DATA PROVIDED
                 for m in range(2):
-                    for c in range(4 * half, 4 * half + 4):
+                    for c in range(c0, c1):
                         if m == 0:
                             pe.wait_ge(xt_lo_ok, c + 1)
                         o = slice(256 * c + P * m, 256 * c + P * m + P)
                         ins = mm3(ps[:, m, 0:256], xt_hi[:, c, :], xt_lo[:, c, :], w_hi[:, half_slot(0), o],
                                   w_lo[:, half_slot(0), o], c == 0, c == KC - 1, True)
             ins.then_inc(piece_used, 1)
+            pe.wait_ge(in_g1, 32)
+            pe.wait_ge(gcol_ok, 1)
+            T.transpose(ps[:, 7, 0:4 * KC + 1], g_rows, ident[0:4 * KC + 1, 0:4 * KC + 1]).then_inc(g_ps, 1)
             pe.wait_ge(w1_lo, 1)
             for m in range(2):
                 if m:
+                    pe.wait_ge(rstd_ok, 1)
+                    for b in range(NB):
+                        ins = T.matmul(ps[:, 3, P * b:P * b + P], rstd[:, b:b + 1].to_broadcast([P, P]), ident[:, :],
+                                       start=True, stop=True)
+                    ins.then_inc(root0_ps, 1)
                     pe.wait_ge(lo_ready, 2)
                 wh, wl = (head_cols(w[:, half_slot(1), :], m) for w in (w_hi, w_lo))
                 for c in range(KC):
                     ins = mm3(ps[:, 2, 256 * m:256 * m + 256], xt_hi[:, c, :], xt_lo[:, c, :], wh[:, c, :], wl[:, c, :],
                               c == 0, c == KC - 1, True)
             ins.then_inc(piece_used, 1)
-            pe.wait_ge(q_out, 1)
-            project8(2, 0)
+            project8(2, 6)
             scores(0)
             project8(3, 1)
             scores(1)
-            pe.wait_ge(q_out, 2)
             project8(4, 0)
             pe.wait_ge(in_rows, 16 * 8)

TASK BRIEF
Scan the entries above for the word "range", then copy every line in which it occurs.

YOUR RESPONSE
                 for m in range(2):
-                    for c in range(4 * half, 4 * half + 4):
+                    for c in range(c0, c1):
             for m in range(2):
+                    for b in range(NB):
                 for c in range(KC):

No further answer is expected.